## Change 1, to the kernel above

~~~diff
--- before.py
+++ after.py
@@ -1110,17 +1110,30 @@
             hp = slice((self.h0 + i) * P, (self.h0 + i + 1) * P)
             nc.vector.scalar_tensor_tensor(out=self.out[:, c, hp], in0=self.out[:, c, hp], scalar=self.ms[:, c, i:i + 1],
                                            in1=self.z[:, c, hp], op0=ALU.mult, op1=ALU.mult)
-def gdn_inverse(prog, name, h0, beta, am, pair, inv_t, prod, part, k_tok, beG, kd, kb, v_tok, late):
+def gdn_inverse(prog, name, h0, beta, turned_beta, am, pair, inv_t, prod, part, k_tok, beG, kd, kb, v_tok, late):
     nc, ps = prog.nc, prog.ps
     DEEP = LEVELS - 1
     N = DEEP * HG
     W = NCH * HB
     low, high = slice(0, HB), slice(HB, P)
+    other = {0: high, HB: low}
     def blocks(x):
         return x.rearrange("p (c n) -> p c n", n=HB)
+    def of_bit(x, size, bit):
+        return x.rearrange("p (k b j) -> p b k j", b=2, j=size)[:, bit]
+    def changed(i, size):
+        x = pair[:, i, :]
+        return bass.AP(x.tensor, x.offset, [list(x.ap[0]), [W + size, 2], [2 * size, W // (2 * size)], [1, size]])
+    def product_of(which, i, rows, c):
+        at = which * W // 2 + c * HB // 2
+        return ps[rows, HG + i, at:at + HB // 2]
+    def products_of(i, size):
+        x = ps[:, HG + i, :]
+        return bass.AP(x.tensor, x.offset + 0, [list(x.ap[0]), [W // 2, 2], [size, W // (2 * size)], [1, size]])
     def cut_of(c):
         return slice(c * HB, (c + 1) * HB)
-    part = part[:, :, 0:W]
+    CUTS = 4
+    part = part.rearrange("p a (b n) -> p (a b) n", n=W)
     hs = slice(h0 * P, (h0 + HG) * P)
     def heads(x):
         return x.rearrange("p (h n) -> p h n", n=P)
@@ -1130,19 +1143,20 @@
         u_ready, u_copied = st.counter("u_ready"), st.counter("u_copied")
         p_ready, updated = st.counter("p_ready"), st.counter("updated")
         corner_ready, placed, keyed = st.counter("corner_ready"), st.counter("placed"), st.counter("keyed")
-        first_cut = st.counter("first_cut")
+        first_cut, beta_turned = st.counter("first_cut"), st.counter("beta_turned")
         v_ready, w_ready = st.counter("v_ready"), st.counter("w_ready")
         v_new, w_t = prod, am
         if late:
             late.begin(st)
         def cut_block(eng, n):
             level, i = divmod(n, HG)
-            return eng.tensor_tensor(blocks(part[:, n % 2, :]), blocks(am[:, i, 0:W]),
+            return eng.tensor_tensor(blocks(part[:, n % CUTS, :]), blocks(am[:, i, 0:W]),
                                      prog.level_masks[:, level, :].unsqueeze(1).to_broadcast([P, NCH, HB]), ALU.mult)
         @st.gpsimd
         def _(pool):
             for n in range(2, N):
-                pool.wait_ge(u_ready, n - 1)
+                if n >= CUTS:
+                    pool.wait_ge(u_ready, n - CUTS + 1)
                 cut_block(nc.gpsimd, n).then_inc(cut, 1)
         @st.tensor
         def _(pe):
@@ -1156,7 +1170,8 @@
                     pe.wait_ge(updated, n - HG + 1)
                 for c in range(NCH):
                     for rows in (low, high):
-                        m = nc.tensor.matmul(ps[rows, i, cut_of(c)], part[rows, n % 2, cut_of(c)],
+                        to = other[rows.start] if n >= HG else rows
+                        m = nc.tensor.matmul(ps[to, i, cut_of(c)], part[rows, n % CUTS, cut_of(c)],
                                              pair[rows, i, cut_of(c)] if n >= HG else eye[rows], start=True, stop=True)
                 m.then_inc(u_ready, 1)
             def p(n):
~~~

------------------------

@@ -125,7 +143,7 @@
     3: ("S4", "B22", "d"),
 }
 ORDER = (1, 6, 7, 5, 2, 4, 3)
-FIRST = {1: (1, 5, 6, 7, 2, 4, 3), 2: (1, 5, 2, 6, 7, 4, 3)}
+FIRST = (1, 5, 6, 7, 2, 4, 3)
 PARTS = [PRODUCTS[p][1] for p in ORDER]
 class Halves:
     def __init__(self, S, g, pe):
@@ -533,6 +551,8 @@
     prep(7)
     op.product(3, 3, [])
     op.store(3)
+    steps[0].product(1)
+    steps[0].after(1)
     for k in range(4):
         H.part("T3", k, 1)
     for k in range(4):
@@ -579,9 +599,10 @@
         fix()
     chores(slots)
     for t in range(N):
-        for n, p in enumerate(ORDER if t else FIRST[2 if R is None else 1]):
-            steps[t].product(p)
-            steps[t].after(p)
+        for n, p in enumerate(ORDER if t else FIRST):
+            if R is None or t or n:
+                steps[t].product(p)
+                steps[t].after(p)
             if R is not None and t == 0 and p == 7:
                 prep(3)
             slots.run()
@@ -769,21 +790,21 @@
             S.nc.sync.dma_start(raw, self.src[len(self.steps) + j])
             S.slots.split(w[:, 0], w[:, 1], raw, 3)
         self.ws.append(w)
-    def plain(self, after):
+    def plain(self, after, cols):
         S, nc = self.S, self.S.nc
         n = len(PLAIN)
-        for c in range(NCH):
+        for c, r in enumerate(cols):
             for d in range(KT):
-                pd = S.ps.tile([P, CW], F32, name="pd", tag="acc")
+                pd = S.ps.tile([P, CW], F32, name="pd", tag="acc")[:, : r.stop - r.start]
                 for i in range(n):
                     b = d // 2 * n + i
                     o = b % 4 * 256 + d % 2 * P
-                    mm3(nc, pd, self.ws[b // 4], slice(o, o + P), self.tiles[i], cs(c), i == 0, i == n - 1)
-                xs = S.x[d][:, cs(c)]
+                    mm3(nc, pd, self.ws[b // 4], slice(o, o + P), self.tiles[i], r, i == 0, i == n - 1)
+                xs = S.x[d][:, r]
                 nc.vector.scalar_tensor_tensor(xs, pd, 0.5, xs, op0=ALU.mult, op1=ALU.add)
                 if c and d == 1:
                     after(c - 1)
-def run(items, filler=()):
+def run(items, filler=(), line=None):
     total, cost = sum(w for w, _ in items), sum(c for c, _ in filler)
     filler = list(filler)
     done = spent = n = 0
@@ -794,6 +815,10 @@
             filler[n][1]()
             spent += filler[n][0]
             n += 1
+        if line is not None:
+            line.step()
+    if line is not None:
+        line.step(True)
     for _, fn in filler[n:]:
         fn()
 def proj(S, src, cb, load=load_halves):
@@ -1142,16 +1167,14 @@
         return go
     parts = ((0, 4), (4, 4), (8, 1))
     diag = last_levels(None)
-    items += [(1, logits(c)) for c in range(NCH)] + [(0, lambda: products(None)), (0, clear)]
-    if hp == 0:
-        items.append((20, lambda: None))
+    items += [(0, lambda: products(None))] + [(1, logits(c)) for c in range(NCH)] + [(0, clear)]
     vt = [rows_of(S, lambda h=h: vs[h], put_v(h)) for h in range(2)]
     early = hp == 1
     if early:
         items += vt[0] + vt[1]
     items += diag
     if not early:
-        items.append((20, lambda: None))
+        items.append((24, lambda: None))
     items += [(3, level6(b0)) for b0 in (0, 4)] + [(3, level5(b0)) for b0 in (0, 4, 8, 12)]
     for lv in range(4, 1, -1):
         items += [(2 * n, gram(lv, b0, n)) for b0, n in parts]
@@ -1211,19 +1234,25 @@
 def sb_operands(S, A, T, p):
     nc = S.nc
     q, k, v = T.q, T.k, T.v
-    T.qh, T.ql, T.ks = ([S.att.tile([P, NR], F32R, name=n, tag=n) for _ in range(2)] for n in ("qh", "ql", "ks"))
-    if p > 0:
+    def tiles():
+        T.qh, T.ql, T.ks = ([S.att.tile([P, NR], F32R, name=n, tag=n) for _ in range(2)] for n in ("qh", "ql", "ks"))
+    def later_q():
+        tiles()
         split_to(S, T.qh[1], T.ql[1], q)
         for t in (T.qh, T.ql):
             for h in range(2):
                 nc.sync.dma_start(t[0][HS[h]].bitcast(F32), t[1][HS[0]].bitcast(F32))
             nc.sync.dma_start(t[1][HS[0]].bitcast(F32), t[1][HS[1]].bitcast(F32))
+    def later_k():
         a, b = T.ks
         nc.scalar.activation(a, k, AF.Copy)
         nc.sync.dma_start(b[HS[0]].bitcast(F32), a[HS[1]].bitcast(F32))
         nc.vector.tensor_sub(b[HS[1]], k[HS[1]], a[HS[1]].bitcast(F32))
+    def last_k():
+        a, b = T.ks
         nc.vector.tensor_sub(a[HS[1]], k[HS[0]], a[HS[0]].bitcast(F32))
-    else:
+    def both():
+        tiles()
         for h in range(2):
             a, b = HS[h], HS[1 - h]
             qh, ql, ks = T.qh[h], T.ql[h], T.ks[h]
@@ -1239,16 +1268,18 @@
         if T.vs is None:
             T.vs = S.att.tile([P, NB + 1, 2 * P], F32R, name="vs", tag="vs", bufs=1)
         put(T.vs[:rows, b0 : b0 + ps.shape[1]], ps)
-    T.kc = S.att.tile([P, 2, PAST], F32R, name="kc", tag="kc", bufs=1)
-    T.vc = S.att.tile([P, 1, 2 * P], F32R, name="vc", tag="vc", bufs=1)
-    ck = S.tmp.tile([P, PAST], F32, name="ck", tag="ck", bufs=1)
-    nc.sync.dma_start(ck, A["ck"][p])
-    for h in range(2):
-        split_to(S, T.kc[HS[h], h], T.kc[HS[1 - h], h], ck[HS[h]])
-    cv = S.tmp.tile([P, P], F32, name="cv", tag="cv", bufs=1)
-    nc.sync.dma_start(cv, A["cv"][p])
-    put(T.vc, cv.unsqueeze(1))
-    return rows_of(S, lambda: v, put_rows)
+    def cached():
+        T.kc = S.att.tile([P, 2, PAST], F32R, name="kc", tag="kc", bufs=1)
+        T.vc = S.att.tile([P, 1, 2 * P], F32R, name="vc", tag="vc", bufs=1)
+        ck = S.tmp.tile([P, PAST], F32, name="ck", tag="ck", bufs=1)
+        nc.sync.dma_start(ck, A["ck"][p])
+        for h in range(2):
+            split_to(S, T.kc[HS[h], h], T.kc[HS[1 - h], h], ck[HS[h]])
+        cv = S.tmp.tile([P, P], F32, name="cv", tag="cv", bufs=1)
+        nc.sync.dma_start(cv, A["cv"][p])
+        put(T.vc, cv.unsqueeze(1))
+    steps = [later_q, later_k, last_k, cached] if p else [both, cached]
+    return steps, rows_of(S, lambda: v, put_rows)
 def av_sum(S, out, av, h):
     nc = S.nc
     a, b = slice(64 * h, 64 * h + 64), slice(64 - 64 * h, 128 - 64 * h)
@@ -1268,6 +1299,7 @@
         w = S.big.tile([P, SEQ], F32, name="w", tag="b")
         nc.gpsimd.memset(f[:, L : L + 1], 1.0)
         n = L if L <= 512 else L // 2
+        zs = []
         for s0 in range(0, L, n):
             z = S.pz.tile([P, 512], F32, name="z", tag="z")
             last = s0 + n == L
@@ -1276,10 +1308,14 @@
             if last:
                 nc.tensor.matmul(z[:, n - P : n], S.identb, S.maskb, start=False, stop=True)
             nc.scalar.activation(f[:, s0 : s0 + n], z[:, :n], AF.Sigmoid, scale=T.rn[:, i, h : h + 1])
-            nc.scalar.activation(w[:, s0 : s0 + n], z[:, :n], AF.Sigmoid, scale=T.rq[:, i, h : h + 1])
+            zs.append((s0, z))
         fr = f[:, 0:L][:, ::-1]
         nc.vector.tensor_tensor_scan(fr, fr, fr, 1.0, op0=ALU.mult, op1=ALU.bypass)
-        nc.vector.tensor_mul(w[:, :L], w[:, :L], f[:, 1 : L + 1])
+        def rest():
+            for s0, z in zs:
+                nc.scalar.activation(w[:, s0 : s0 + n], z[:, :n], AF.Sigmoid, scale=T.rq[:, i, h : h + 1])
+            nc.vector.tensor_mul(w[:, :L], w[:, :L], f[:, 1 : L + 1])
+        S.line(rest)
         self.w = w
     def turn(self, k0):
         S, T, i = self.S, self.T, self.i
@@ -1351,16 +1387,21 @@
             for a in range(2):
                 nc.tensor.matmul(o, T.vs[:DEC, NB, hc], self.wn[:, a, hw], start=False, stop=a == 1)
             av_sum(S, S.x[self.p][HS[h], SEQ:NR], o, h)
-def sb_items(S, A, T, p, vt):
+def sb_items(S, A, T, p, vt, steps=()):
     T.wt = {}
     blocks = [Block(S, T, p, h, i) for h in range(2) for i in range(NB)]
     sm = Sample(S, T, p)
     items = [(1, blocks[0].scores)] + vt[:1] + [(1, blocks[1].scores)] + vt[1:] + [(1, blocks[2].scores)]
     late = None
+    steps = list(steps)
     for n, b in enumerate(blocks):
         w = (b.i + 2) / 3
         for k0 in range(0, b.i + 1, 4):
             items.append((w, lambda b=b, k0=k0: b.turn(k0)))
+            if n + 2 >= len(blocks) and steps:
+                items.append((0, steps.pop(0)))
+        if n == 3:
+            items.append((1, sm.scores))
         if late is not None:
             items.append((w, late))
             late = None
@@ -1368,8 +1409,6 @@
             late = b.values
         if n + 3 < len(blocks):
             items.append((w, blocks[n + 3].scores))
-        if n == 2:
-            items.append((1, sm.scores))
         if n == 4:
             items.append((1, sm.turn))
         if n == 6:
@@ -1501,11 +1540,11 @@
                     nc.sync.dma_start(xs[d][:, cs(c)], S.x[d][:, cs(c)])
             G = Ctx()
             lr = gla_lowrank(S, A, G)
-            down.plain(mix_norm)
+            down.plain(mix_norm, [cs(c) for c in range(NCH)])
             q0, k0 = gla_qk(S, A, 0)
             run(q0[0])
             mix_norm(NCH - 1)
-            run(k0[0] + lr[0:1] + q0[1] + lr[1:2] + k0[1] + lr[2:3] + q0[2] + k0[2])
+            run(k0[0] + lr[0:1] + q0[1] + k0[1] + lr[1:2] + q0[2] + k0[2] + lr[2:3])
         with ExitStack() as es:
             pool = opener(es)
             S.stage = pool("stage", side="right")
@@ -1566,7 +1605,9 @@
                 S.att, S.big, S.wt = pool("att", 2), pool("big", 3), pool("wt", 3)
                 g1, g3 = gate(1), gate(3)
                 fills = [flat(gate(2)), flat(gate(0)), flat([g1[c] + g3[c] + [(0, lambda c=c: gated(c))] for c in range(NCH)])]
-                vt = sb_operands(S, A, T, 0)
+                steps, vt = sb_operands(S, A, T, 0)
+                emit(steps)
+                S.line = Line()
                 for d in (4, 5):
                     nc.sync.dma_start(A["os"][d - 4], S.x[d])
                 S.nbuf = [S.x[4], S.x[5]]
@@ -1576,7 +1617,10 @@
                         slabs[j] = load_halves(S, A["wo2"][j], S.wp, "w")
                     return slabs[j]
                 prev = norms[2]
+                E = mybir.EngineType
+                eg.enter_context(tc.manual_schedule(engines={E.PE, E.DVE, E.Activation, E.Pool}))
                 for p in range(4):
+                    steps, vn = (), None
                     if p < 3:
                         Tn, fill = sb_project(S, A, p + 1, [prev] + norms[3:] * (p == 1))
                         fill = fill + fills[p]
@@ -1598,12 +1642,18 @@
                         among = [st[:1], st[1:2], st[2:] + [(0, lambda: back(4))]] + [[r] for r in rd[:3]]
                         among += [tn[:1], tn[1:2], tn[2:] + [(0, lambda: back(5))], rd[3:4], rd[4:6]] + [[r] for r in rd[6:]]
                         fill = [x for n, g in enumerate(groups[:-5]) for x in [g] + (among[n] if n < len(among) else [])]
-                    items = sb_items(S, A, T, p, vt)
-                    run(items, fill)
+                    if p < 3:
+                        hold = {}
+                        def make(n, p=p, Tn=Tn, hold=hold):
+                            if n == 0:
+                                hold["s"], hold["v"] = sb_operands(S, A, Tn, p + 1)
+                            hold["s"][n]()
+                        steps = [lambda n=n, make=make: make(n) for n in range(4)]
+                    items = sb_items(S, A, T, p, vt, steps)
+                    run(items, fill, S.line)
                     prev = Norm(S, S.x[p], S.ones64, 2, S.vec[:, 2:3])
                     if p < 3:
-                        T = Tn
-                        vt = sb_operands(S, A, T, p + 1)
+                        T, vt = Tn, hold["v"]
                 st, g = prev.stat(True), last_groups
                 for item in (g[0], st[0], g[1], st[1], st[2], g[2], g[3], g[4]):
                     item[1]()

------------------------

From the listing above, output exactly the run of lines that starts with the line containing "items = sb_items(S, A, T, p, vt)" and ends with the line containing "n in range(4)]".

-                    items = sb_items(S, A, T, p, vt)
-                    run(items, fill)
+                    if p < 3:
+                        hold = {}
+                        def make(n, p=p, Tn=Tn, hold=hold):
+                            if n == 0:
+                                hold["s"], hold["v"] = sb_operands(S, A, Tn, p + 1)
+                            hold["s"][n]()
+                        steps = [lambda n=n, make=make: make(n) for n in range(4)]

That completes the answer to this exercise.